▶ **YOUR OBJECTIVE**: How many lines in the data below include the word "activation"? Respond with the number, nothing more.

--------------------

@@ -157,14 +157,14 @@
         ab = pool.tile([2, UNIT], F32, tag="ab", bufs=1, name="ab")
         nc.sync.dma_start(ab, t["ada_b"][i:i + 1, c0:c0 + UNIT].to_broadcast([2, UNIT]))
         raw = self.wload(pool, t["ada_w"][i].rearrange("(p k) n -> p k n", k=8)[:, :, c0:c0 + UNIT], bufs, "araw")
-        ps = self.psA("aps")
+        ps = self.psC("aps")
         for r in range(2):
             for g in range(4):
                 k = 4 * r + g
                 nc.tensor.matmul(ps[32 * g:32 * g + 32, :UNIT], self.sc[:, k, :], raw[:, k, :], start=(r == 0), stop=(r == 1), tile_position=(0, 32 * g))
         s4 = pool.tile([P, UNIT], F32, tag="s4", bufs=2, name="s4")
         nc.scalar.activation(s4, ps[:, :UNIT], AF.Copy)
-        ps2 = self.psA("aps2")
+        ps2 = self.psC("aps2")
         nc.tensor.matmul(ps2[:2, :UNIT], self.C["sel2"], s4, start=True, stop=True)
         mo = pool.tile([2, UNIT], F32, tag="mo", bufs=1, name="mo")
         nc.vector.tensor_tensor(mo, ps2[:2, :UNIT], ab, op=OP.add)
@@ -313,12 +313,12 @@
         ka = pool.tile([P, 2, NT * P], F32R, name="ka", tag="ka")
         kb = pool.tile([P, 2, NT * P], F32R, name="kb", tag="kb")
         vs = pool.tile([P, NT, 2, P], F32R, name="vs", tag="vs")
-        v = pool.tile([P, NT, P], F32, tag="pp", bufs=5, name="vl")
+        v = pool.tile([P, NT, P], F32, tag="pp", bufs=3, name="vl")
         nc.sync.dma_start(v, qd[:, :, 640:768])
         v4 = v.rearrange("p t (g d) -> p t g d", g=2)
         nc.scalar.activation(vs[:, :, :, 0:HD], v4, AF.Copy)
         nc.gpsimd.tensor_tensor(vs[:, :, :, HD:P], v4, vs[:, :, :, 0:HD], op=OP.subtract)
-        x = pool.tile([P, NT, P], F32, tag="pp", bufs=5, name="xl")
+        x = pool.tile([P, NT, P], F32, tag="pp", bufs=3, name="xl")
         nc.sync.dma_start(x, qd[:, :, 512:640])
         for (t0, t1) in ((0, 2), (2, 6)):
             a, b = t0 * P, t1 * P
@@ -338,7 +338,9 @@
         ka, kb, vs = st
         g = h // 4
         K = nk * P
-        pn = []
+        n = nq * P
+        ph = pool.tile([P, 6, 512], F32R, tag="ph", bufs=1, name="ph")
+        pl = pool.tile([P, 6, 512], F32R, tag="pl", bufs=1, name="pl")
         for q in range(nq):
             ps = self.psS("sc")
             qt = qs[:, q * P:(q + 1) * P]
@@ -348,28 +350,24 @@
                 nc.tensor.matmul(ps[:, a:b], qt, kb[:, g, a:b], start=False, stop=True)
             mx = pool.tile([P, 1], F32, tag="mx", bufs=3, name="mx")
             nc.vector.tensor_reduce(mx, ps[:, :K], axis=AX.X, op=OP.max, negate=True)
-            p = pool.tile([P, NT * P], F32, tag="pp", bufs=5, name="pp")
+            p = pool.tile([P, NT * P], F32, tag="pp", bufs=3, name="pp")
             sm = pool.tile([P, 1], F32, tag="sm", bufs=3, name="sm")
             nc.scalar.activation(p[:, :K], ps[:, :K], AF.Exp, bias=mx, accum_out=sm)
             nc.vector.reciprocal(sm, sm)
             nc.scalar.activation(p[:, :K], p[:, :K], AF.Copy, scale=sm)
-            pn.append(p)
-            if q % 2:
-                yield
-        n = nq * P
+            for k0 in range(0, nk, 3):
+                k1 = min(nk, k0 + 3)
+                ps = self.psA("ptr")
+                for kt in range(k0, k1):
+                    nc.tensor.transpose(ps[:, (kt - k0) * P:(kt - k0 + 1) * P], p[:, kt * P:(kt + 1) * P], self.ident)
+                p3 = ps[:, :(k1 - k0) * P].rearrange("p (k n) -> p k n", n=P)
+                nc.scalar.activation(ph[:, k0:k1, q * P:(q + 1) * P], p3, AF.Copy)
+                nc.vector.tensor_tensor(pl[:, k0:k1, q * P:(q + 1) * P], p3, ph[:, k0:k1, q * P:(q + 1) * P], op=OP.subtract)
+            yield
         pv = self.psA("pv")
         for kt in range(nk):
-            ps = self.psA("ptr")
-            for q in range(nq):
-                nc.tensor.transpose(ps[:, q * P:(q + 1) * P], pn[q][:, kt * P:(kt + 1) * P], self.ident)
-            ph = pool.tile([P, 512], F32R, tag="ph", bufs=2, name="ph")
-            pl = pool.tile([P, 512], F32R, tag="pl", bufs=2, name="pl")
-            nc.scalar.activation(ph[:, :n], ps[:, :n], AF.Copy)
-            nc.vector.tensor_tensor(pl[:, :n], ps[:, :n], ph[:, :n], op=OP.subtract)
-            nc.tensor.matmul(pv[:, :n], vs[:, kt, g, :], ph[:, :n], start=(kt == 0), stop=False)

--------------------

▶ **RESPONSE FOR THIS EXERCISE**: 6